== Exercise details ==
In the entries that follow, find the line containing "earlier than before.", then output exactly every line from the first through that one.

== Recorded data ==
--------------------
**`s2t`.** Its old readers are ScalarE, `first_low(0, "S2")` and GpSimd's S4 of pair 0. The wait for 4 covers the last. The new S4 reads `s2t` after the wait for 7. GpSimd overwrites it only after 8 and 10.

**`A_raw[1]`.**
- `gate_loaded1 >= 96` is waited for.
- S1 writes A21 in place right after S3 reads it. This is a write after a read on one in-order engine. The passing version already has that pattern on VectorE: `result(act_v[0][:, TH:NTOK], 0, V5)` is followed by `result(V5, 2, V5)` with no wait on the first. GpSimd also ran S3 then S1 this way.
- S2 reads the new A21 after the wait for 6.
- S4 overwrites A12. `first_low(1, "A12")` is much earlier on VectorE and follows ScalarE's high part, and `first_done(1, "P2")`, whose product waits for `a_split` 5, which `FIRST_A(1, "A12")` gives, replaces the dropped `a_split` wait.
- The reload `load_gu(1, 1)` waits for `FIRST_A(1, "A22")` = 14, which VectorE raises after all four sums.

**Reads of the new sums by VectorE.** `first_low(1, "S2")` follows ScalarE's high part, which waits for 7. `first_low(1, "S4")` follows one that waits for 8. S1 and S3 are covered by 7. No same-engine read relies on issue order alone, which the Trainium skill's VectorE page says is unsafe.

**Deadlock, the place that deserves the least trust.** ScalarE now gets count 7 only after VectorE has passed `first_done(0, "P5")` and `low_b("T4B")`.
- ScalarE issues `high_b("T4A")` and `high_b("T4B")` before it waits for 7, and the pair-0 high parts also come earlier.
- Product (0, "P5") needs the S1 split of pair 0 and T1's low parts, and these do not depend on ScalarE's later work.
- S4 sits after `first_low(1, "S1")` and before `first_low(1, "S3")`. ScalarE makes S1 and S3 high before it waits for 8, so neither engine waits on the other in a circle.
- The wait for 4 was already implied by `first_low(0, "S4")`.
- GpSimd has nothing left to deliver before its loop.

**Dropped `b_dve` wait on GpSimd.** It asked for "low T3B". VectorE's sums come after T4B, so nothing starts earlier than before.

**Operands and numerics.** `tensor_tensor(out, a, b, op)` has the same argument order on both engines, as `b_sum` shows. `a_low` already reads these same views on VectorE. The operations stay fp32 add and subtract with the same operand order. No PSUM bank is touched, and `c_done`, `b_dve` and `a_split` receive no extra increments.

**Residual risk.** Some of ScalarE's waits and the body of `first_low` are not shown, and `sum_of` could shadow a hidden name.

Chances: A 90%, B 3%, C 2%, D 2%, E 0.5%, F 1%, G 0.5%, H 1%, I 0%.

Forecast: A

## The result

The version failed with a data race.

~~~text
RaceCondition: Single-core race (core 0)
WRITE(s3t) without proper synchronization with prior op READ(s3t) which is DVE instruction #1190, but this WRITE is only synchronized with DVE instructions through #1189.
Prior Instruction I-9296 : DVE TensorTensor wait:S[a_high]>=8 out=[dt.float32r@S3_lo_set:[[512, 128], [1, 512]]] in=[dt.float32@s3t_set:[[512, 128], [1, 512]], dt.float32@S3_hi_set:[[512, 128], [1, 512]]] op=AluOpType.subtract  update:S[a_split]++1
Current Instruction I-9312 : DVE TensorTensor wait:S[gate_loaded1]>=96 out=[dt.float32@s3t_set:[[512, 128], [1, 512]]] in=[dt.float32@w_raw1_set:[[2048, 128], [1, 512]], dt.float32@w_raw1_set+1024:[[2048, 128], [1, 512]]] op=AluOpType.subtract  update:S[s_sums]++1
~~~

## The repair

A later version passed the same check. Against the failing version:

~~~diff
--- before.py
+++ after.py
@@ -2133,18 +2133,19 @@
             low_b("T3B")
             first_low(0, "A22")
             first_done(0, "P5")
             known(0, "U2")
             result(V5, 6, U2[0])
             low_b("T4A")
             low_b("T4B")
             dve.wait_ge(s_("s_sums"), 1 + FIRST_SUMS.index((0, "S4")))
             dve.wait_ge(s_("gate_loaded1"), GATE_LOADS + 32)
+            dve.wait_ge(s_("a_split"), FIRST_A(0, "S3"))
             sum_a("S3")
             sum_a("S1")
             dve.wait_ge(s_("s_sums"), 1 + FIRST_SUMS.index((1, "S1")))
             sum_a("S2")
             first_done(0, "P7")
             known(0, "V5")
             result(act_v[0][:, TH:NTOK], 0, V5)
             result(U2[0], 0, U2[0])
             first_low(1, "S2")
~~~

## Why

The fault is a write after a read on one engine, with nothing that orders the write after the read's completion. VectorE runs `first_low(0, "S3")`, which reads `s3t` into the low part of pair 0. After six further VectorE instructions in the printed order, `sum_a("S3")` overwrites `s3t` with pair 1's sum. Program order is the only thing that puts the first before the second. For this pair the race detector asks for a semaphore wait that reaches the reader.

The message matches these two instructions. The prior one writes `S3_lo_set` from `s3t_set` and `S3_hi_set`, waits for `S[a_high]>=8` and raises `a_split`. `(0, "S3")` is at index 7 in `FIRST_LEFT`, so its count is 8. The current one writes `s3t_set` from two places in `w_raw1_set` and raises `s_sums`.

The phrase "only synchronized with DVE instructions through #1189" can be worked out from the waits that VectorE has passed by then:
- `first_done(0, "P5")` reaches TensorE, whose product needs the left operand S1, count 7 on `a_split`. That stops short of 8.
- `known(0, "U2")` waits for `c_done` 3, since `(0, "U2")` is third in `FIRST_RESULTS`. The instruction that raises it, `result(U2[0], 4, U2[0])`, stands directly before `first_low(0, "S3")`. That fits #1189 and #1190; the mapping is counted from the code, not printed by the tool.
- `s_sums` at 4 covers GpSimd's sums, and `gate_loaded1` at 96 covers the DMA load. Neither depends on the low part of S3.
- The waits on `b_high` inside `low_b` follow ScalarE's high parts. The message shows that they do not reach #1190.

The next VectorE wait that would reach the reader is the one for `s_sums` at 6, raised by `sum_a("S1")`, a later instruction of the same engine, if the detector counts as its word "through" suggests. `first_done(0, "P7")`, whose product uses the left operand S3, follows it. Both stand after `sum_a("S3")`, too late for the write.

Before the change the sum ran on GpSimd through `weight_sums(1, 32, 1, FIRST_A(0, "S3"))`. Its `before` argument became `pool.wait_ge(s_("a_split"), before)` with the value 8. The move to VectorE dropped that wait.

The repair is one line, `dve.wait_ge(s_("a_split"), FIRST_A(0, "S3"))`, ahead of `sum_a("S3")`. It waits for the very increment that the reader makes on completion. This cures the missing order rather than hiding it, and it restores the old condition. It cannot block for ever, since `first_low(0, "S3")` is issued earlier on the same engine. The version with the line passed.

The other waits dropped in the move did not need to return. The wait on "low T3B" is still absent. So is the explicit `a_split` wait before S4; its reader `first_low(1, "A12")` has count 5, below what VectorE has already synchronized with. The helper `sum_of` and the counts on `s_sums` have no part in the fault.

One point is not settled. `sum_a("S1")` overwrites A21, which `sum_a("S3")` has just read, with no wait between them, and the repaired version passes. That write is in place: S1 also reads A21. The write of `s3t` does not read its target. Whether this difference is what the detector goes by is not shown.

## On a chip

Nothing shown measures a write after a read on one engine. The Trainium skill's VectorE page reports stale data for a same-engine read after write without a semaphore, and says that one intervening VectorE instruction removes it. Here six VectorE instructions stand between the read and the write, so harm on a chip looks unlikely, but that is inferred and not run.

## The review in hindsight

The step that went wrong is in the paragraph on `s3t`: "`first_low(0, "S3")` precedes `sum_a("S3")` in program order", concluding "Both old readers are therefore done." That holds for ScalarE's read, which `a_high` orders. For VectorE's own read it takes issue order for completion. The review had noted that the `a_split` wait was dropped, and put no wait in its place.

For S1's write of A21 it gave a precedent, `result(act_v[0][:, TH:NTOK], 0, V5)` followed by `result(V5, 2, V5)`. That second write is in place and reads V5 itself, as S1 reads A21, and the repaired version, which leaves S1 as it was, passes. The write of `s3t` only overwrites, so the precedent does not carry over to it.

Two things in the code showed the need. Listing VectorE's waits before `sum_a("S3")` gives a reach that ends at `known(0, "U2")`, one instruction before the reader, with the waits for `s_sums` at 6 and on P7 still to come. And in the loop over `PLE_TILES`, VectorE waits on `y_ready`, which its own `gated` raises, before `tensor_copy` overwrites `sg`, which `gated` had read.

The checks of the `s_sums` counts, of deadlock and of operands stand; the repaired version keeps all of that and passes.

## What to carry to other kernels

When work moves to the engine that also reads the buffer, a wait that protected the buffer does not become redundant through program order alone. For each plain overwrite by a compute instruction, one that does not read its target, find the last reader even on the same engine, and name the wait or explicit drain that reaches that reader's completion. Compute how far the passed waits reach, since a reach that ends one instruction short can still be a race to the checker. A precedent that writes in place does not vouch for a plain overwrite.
--------------------
== Answer to this problem ==
**`s2t`.** Its old readers are ScalarE, `first_low(0, "S2")` and GpSimd's S4 of pair 0. The wait for 4 covers the last. The new S4 reads `s2t` after the wait for 7. GpSimd overwrites it only after 8 and 10.

**`A_raw[1]`.**
- `gate_loaded1 >= 96` is waited for.
- S1 writes A21 in place right after S3 reads it. This is a write after a read on one in-order engine. The passing version already has that pattern on VectorE: `result(act_v[0][:, TH:NTOK], 0, V5)` is followed by `result(V5, 2, V5)` with no wait on the first. GpSimd also ran S3 then S1 this way.
- S2 reads the new A21 after the wait for 6.
- S4 overwrites A12. `first_low(1, "A12")` is much earlier on VectorE and follows ScalarE's high part, and `first_done(1, "P2")`, whose product waits for `a_split` 5, which `FIRST_A(1, "A12")` gives, replaces the dropped `a_split` wait.
- The reload `load_gu(1, 1)` waits for `FIRST_A(1, "A22")` = 14, which VectorE raises after all four sums.

**Reads of the new sums by VectorE.** `first_low(1, "S2")` follows ScalarE's high part, which waits for 7. `first_low(1, "S4")` follows one that waits for 8. S1 and S3 are covered by 7. No same-engine read relies on issue order alone, which the Trainium skill's VectorE page says is unsafe.

**Deadlock, the place that deserves the least trust.** ScalarE now gets count 7 only after VectorE has passed `first_done(0, "P5")` and `low_b("T4B")`.
- ScalarE issues `high_b("T4A")` and `high_b("T4B")` before it waits for 7, and the pair-0 high parts also come earlier.
- Product (0, "P5") needs the S1 split of pair 0 and T1's low parts, and these do not depend on ScalarE's later work.
- S4 sits after `first_low(1, "S1")` and before `first_low(1, "S3")`. ScalarE makes S1 and S3 high before it waits for 8, so neither engine waits on the other in a circle.
- The wait for 4 was already implied by `first_low(0, "S4")`.
- GpSimd has nothing left to deliver before its loop.

**Dropped `b_dve` wait on GpSimd.** It asked for "low T3B". VectorE's sums come after T4B, so nothing starts earlier than before.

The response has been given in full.